Collected data entries
Start of Block

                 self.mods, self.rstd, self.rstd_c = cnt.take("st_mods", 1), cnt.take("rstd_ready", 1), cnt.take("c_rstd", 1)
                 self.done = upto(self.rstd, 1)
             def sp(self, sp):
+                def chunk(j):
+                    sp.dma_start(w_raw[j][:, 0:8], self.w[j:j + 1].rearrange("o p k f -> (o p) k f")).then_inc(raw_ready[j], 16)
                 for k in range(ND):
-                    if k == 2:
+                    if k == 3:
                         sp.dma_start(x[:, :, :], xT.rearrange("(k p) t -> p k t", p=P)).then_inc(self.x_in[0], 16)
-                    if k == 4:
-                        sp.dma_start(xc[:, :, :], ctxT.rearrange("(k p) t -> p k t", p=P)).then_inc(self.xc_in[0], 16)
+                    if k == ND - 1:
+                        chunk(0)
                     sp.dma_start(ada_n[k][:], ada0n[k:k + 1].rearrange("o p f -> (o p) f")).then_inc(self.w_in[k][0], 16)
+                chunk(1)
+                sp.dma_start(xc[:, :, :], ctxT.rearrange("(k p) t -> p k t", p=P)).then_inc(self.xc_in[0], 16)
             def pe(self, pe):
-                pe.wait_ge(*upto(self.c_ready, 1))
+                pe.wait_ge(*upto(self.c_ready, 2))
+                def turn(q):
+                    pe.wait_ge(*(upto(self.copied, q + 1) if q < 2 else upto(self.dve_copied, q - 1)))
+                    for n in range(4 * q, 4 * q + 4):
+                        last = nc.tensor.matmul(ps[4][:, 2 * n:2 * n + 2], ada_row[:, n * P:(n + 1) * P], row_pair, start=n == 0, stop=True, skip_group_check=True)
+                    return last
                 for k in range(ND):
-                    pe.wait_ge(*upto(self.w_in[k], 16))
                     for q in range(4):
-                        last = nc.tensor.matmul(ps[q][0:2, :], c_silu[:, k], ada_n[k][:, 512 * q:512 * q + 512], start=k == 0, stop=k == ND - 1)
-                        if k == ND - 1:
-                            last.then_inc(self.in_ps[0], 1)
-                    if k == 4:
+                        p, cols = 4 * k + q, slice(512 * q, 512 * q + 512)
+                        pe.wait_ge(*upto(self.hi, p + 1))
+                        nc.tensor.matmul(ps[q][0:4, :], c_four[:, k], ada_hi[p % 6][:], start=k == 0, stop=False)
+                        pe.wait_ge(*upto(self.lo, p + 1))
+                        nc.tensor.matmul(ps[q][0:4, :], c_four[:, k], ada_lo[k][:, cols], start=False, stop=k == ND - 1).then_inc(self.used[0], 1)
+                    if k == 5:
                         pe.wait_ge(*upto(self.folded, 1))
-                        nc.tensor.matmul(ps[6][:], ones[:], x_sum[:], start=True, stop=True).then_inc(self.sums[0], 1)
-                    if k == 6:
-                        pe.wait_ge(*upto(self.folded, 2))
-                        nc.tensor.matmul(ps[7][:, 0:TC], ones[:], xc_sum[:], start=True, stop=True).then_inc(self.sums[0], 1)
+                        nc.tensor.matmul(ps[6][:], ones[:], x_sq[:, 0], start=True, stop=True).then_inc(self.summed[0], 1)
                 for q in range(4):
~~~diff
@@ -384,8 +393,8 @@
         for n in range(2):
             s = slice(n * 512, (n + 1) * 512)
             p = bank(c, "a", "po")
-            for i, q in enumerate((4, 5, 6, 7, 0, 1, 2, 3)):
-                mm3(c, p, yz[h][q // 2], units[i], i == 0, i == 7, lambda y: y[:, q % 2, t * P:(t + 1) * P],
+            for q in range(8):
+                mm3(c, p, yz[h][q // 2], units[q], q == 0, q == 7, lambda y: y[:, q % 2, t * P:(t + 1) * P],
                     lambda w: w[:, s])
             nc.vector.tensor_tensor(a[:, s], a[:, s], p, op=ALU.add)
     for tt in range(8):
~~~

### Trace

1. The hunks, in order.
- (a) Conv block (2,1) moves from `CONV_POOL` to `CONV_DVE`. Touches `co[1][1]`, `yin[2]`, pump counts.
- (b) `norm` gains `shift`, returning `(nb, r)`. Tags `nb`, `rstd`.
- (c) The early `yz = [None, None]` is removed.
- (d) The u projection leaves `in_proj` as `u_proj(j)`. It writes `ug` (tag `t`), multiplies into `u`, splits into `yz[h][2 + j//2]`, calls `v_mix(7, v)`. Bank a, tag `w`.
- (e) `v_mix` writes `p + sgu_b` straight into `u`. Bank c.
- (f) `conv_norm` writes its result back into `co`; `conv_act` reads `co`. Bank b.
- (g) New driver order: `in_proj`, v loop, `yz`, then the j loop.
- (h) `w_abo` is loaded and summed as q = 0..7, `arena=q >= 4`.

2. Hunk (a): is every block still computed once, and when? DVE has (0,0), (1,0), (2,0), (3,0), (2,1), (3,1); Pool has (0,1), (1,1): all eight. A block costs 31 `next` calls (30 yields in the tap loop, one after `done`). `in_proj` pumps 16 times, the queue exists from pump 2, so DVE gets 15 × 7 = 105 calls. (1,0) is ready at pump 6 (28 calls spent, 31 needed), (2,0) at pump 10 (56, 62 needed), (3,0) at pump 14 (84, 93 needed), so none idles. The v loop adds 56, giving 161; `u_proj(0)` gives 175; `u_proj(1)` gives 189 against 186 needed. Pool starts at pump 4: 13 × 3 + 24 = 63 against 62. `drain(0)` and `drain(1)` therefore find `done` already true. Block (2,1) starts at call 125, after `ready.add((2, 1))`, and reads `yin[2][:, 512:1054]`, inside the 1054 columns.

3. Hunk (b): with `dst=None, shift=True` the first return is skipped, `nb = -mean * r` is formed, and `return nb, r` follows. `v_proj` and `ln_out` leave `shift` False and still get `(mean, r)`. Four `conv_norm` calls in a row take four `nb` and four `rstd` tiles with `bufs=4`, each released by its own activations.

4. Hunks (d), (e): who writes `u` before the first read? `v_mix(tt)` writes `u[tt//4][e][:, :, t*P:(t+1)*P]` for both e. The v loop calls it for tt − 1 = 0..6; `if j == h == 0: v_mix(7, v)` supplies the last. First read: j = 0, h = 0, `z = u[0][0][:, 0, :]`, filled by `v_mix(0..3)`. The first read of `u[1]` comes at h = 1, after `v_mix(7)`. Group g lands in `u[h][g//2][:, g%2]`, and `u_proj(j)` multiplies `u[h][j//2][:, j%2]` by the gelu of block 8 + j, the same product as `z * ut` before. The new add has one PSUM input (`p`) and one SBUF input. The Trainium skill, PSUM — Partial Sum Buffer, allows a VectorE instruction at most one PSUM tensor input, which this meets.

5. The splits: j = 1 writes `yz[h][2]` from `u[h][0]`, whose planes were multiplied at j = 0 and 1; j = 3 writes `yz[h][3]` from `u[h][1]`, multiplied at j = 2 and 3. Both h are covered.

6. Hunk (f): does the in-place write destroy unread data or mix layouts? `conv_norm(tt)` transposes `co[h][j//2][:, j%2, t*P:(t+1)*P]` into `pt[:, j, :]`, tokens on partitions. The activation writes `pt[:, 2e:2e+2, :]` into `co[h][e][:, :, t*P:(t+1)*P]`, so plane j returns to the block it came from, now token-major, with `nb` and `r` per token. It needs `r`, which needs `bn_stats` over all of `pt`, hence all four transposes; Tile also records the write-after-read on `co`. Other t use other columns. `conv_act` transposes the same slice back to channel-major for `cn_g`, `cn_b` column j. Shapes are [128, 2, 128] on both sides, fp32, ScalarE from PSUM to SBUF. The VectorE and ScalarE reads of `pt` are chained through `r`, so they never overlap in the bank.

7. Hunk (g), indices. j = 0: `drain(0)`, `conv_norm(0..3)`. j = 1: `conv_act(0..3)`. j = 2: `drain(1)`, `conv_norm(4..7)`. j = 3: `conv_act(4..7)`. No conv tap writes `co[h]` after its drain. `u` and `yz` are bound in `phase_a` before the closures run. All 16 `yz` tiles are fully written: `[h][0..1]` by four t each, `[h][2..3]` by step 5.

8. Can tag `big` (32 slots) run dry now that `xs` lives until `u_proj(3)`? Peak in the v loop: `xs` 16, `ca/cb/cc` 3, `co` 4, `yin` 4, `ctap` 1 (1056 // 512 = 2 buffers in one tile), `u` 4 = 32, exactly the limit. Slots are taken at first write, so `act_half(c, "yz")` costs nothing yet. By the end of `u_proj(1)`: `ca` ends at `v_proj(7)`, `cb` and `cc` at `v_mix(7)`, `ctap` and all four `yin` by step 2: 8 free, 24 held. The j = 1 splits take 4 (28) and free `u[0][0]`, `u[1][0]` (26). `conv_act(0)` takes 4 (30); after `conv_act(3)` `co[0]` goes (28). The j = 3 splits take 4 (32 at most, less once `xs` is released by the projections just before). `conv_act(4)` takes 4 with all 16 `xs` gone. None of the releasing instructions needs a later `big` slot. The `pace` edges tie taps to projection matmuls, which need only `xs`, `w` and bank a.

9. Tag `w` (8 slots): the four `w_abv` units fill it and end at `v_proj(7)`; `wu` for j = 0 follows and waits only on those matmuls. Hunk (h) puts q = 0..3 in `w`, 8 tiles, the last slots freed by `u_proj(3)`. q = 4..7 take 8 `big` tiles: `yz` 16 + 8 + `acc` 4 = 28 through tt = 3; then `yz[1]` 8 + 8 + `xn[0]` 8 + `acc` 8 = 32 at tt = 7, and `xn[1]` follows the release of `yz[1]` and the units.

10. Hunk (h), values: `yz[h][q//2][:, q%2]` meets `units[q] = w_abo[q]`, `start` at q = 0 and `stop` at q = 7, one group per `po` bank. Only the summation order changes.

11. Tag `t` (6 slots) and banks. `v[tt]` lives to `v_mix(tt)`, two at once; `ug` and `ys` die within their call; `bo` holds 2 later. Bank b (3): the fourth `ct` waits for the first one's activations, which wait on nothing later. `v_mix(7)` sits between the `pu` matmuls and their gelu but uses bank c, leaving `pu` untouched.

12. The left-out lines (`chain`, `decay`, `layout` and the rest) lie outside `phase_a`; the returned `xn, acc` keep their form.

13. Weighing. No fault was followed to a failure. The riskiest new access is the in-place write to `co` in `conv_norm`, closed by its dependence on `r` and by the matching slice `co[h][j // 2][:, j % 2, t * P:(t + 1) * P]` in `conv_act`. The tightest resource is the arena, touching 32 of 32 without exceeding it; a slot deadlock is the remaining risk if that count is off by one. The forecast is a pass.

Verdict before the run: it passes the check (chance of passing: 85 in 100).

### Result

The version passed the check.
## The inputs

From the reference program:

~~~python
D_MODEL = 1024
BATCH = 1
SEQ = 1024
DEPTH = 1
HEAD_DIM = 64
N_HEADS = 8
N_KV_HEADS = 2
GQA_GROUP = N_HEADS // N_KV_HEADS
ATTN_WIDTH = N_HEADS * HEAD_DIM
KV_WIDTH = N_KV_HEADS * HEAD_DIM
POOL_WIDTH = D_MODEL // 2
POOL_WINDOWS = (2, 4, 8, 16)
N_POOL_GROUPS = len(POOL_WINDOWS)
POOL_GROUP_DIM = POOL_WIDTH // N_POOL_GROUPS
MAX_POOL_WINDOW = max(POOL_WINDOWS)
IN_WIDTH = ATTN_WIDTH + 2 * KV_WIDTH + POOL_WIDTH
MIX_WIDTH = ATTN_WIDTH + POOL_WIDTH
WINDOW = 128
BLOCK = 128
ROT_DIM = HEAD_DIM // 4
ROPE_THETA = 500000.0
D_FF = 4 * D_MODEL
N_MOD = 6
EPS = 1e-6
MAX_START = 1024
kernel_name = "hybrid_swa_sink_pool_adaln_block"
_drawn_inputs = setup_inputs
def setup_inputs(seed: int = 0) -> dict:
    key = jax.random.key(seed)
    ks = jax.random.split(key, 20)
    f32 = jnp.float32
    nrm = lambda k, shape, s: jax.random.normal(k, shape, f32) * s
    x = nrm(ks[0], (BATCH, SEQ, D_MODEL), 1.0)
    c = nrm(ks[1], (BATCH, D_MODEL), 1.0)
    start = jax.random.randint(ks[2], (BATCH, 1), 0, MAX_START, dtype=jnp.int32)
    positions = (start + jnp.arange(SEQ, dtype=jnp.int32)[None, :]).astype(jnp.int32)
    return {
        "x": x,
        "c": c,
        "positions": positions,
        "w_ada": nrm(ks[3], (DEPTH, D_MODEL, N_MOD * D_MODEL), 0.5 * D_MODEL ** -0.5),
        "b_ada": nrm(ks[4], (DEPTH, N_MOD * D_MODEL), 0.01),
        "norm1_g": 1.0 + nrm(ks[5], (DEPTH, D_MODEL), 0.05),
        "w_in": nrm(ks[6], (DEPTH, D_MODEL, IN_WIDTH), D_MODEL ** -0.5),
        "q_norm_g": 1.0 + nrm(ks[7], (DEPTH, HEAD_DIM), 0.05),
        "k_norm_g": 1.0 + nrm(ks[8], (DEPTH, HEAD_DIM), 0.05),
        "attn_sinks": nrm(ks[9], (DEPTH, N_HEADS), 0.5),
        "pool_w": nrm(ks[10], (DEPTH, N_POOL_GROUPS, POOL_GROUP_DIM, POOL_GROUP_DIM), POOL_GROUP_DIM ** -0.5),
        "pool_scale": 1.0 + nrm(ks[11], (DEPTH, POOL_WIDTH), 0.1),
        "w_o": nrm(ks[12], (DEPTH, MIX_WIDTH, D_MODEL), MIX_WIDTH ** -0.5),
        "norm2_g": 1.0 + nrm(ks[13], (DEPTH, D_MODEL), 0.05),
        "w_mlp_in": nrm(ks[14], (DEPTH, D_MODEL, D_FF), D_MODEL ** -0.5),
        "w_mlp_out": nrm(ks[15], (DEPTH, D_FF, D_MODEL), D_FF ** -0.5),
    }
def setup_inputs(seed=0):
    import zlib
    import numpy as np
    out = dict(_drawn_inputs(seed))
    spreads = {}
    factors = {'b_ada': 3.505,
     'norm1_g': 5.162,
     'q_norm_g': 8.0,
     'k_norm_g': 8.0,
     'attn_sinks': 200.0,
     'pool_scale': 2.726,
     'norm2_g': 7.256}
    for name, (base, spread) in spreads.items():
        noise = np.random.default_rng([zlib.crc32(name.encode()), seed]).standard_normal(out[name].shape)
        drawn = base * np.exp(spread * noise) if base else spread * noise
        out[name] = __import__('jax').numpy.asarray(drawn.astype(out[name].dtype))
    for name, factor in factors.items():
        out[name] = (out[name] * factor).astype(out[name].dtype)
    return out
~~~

End of Block
Start of Block

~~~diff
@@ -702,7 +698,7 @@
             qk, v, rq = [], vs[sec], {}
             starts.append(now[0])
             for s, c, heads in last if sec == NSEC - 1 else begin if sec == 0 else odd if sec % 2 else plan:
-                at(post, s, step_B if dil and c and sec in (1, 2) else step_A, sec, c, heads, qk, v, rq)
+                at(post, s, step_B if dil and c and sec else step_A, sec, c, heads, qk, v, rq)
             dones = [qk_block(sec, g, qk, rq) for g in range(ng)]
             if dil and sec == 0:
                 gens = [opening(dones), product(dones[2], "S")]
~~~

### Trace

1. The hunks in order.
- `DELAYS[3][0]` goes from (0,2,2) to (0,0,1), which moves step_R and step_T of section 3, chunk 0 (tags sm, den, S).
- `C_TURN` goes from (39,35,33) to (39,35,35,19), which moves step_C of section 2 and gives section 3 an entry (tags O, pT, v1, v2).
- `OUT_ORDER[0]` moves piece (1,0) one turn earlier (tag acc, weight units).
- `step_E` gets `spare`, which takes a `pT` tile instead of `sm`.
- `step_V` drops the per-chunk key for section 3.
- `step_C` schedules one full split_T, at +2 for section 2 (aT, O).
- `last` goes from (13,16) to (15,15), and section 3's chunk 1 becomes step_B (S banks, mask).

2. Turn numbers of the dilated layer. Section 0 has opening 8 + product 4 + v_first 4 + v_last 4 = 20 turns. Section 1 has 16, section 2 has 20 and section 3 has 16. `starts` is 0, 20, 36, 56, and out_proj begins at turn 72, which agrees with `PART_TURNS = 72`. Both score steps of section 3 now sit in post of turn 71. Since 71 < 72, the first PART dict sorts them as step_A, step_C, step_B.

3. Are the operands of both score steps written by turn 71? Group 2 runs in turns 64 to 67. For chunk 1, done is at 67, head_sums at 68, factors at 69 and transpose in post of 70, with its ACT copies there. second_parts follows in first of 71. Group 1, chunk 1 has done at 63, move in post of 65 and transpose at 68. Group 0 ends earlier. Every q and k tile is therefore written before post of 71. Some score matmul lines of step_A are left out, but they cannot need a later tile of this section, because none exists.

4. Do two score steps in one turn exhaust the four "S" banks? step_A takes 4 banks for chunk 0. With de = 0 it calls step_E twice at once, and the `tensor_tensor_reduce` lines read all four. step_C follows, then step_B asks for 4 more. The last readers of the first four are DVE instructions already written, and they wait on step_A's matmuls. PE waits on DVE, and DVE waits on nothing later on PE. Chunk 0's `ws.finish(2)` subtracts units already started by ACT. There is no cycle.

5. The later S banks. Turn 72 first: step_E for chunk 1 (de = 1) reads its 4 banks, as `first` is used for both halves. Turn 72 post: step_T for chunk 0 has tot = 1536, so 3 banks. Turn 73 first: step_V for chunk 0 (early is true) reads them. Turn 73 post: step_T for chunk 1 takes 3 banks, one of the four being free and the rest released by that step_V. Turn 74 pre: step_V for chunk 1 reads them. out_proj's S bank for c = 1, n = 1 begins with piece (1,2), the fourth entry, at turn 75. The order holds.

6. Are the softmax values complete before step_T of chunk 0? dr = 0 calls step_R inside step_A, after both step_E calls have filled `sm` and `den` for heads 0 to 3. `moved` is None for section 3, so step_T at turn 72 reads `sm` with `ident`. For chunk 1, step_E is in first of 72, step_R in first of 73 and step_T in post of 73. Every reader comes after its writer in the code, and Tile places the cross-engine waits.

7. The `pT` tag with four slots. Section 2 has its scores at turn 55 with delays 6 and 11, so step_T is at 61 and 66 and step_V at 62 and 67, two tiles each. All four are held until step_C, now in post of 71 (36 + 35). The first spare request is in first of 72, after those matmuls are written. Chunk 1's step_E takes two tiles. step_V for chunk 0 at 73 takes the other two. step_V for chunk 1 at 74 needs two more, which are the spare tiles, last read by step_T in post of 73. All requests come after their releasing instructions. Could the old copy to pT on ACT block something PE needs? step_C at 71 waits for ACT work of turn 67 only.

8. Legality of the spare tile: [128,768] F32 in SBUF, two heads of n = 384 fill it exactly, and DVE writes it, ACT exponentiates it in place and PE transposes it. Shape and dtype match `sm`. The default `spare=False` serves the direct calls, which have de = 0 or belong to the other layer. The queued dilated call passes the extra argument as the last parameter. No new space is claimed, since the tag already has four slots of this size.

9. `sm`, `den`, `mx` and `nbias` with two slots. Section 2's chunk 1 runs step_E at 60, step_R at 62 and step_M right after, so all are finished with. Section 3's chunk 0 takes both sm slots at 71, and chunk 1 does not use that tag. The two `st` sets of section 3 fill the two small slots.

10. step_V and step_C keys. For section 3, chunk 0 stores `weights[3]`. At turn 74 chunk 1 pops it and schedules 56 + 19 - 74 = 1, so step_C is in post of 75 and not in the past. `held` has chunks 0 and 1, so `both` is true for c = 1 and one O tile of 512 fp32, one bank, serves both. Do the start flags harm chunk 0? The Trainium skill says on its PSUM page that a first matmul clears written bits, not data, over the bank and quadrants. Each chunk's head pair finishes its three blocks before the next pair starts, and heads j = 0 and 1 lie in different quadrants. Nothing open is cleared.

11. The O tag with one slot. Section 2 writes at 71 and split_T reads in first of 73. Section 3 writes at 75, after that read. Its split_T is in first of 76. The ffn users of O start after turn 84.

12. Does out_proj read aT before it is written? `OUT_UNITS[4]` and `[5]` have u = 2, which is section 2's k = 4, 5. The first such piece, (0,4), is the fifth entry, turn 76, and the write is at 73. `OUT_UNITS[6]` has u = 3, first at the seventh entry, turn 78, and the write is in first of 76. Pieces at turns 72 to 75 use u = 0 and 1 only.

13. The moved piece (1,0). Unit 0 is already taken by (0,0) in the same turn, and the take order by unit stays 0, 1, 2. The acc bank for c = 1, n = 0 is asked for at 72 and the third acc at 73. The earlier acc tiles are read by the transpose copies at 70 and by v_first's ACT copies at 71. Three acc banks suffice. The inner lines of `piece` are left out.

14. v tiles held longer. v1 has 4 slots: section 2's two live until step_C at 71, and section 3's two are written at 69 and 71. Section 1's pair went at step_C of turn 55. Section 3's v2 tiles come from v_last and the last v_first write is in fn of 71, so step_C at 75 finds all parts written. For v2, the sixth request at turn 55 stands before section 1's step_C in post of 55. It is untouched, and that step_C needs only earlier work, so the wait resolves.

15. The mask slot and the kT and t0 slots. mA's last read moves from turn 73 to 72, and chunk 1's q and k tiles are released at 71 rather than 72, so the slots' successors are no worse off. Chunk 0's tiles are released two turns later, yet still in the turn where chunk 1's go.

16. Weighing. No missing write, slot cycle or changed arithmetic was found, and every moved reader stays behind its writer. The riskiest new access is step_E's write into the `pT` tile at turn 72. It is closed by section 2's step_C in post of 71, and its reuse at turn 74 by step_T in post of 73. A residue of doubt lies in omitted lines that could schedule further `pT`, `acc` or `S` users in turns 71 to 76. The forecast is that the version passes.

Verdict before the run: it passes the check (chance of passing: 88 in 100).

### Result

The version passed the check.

End of Block

• TASK TO CARRY OUT: Set down precisely the lines above between the line holding "10. step_V and" and the line holding "11. The O tag", inclusive, and nothing beyond them.

• SOLUTION:
10. step_V and step_C keys. For section 3, chunk 0 stores `weights[3]`. At turn 74 chunk 1 pops it and schedules 56 + 19 - 74 = 1, so step_C is in post of 75 and not in the past. `held` has chunks 0 and 1, so `both` is true for c = 1 and one O tile of 512 fp32, one bank, serves both. Do the start flags harm chunk 0? The Trainium skill says on its PSUM page that a first matmul clears written bits, not data, over the bank and quadrants. Each chunk's head pair finishes its three blocks before the next pair starts, and heads j = 0 and 1 lie in different quadrants. Nothing open is cleared.

11. The O tag with one slot. Section 2 writes at 71 and split_T reads in first of 73. Section 3 writes at 75, after that read. Its split_T is in first of 76. The ffn users of O start after turn 84.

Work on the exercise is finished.